A set of records appears below. Print them all, word for word.

Source material:
__________________________________________________

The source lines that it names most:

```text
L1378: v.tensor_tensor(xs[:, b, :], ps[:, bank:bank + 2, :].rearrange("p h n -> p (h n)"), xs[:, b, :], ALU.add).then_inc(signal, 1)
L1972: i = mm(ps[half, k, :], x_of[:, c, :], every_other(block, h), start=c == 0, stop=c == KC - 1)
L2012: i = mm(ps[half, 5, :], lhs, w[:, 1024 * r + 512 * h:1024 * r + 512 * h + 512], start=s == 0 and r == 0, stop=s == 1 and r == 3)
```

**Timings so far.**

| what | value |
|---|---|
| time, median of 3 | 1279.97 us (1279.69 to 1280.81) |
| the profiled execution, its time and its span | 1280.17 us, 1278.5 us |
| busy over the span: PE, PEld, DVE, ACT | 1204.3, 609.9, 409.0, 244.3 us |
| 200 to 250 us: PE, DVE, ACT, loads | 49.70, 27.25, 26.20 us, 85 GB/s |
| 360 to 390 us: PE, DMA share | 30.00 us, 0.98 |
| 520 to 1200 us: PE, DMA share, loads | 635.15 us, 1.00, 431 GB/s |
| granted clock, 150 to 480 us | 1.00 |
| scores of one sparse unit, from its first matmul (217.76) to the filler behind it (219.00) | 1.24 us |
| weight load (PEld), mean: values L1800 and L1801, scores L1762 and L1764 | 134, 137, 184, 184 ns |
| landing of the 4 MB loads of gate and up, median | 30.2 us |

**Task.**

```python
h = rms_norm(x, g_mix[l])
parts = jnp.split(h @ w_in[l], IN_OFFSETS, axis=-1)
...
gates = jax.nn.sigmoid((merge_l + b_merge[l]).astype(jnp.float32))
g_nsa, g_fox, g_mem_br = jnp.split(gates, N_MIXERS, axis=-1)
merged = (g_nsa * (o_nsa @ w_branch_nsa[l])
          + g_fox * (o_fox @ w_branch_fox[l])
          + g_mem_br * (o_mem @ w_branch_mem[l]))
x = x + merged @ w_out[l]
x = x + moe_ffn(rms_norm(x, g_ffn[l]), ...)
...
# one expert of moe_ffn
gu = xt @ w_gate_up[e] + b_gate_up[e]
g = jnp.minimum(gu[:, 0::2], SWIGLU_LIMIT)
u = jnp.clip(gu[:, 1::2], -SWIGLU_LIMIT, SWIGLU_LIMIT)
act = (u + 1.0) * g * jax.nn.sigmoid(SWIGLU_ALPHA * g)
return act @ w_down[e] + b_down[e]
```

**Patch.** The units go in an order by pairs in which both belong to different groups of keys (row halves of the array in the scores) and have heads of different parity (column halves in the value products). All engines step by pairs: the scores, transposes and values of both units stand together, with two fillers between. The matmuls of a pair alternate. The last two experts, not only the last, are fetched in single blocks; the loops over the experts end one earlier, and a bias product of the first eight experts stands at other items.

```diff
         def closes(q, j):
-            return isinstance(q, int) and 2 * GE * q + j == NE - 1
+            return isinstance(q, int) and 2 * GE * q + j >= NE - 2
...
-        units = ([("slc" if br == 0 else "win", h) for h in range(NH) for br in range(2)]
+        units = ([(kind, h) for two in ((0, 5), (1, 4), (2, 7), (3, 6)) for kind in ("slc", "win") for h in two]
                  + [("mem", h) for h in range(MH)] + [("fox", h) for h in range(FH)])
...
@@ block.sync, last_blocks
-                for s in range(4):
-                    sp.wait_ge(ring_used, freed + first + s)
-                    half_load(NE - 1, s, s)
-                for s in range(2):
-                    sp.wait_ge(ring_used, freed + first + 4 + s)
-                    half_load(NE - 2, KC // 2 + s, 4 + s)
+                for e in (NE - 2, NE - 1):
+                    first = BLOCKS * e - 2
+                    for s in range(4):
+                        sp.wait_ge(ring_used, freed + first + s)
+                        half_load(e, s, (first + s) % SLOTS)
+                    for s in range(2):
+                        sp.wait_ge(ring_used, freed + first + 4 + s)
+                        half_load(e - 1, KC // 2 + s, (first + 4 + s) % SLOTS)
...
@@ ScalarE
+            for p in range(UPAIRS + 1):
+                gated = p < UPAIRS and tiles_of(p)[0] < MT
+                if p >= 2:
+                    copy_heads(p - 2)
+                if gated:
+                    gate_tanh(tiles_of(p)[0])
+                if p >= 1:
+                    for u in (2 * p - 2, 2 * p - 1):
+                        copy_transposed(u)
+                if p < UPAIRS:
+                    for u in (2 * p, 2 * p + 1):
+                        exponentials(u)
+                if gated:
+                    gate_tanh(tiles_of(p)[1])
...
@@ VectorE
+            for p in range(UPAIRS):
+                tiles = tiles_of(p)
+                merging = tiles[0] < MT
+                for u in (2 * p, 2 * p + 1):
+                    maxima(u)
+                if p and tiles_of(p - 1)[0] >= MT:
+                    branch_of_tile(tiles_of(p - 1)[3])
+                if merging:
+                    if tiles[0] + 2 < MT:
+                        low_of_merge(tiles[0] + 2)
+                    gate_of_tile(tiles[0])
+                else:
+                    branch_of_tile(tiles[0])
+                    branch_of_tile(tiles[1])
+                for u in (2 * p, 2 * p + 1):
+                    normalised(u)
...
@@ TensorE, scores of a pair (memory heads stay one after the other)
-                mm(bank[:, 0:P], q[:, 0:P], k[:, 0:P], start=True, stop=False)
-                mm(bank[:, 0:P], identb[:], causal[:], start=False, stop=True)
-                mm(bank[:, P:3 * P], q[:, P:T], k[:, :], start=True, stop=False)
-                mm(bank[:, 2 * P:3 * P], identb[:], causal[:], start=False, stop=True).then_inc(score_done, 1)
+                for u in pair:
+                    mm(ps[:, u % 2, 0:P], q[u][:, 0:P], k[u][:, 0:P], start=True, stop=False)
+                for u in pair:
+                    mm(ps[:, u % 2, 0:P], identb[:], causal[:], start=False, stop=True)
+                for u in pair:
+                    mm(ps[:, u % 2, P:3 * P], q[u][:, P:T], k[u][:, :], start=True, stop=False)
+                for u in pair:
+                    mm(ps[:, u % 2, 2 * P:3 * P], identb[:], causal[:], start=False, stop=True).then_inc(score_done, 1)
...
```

__________________________________________________

Task result:
The source lines that it names most:

```text
L1378: v.tensor_tensor(xs[:, b, :], ps[:, bank:bank + 2, :].rearrange("p h n -> p (h n)"), xs[:, b, :], ALU.add).then_inc(signal, 1)
L1972: i = mm(ps[half, k, :], x_of[:, c, :], every_other(block, h), start=c == 0, stop=c == KC - 1)
L2012: i = mm(ps[half, 5, :], lhs, w[:, 1024 * r + 512 * h:1024 * r + 512 * h + 512], start=s == 0 and r == 0, stop=s == 1 and r == 3)
```

**Timings so far.**

| what | value |
|---|---|
| time, median of 3 | 1279.97 us (1279.69 to 1280.81) |
| the profiled execution, its time and its span | 1280.17 us, 1278.5 us |
| busy over the span: PE, PEld, DVE, ACT | 1204.3, 609.9, 409.0, 244.3 us |
| 200 to 250 us: PE, DVE, ACT, loads | 49.70, 27.25, 26.20 us, 85 GB/s |
| 360 to 390 us: PE, DMA share | 30.00 us, 0.98 |
| 520 to 1200 us: PE, DMA share, loads | 635.15 us, 1.00, 431 GB/s |
| granted clock, 150 to 480 us | 1.00 |
| scores of one sparse unit, from its first matmul (217.76) to the filler behind it (219.00) | 1.24 us |
| weight load (PEld), mean: values L1800 and L1801, scores L1762 and L1764 | 134, 137, 184, 184 ns |
| landing of the 4 MB loads of gate and up, median | 30.2 us |

**Task.**

```python
h = rms_norm(x, g_mix[l])
parts = jnp.split(h @ w_in[l], IN_OFFSETS, axis=-1)
...
gates = jax.nn.sigmoid((merge_l + b_merge[l]).astype(jnp.float32))
g_nsa, g_fox, g_mem_br = jnp.split(gates, N_MIXERS, axis=-1)
merged = (g_nsa * (o_nsa @ w_branch_nsa[l])
          + g_fox * (o_fox @ w_branch_fox[l])
          + g_mem_br * (o_mem @ w_branch_mem[l]))
x = x + merged @ w_out[l]
x = x + moe_ffn(rms_norm(x, g_ffn[l]), ...)
...
# one expert of moe_ffn
gu = xt @ w_gate_up[e] + b_gate_up[e]
g = jnp.minimum(gu[:, 0::2], SWIGLU_LIMIT)
u = jnp.clip(gu[:, 1::2], -SWIGLU_LIMIT, SWIGLU_LIMIT)
act = (u + 1.0) * g * jax.nn.sigmoid(SWIGLU_ALPHA * g)
return act @ w_down[e] + b_down[e]
```

**Patch.** The units go in an order by pairs in which both belong to different groups of keys (row halves of the array in the scores) and have heads of different parity (column halves in the value products). All engines step by pairs: the scores, transposes and values of both units stand together, with two fillers between. The matmuls of a pair alternate. The last two experts, not only the last, are fetched in single blocks; the loops over the experts end one earlier, and a bias product of the first eight experts stands at other items.

```diff
         def closes(q, j):
-            return isinstance(q, int) and 2 * GE * q + j == NE - 1
+            return isinstance(q, int) and 2 * GE * q + j >= NE - 2
...
-        units = ([("slc" if br == 0 else "win", h) for h in range(NH) for br in range(2)]
+        units = ([(kind, h) for two in ((0, 5), (1, 4), (2, 7), (3, 6)) for kind in ("slc", "win") for h in two]
                  + [("mem", h) for h in range(MH)] + [("fox", h) for h in range(FH)])
...
@@ block.sync, last_blocks
-                for s in range(4):
-                    sp.wait_ge(ring_used, freed + first + s)
-                    half_load(NE - 1, s, s)
-                for s in range(2):
-                    sp.wait_ge(ring_used, freed + first + 4 + s)
-                    half_load(NE - 2, KC // 2 + s, 4 + s)
+                for e in (NE - 2, NE - 1):
+                    first = BLOCKS * e - 2
+                    for s in range(4):
+                        sp.wait_ge(ring_used, freed + first + s)
+                        half_load(e, s, (first + s) % SLOTS)
+                    for s in range(2):
+                        sp.wait_ge(ring_used, freed + first + 4 + s)
+                        half_load(e - 1, KC // 2 + s, (first + 4 + s) % SLOTS)
...
@@ ScalarE
+            for p in range(UPAIRS + 1):
+                gated = p < UPAIRS and tiles_of(p)[0] < MT
+                if p >= 2:
+                    copy_heads(p - 2)
+                if gated:
+                    gate_tanh(tiles_of(p)[0])
+                if p >= 1:
+                    for u in (2 * p - 2, 2 * p - 1):
+                        copy_transposed(u)
+                if p < UPAIRS:
+                    for u in (2 * p, 2 * p + 1):
+                        exponentials(u)
+                if gated:
+                    gate_tanh(tiles_of(p)[1])
...
@@ VectorE
+            for p in range(UPAIRS):
+                tiles = tiles_of(p)
+                merging = tiles[0] < MT
+                for u in (2 * p, 2 * p + 1):
+                    maxima(u)
+                if p and tiles_of(p - 1)[0] >= MT:
+                    branch_of_tile(tiles_of(p - 1)[3])
+                if merging:
+                    if tiles[0] + 2 < MT:
+                        low_of_merge(tiles[0] + 2)
+                    gate_of_tile(tiles[0])
+                else:
+                    branch_of_tile(tiles[0])
+                    branch_of_tile(tiles[1])
+                for u in (2 * p, 2 * p + 1):
+                    normalised(u)
...
@@ TensorE, scores of a pair (memory heads stay one after the other)
-                mm(bank[:, 0:P], q[:, 0:P], k[:, 0:P], start=True, stop=False)
-                mm(bank[:, 0:P], identb[:], causal[:], start=False, stop=True)
-                mm(bank[:, P:3 * P], q[:, P:T], k[:, :], start=True, stop=False)
-                mm(bank[:, 2 * P:3 * P], identb[:], causal[:], start=False, stop=True).then_inc(score_done, 1)
+                for u in pair:
+                    mm(ps[:, u % 2, 0:P], q[u][:, 0:P], k[u][:, 0:P], start=True, stop=False)
+                for u in pair:
+                    mm(ps[:, u % 2, 0:P], identb[:], causal[:], start=False, stop=True)
+                for u in pair:
+                    mm(ps[:, u % 2, P:3 * P], q[u][:, P:T], k[u][:, :], start=True, stop=False)
+                for u in pair:
+                    mm(ps[:, u % 2, 2 * P:3 * P], identb[:], causal[:], start=False, stop=True).then_inc(score_done, 1)
...
```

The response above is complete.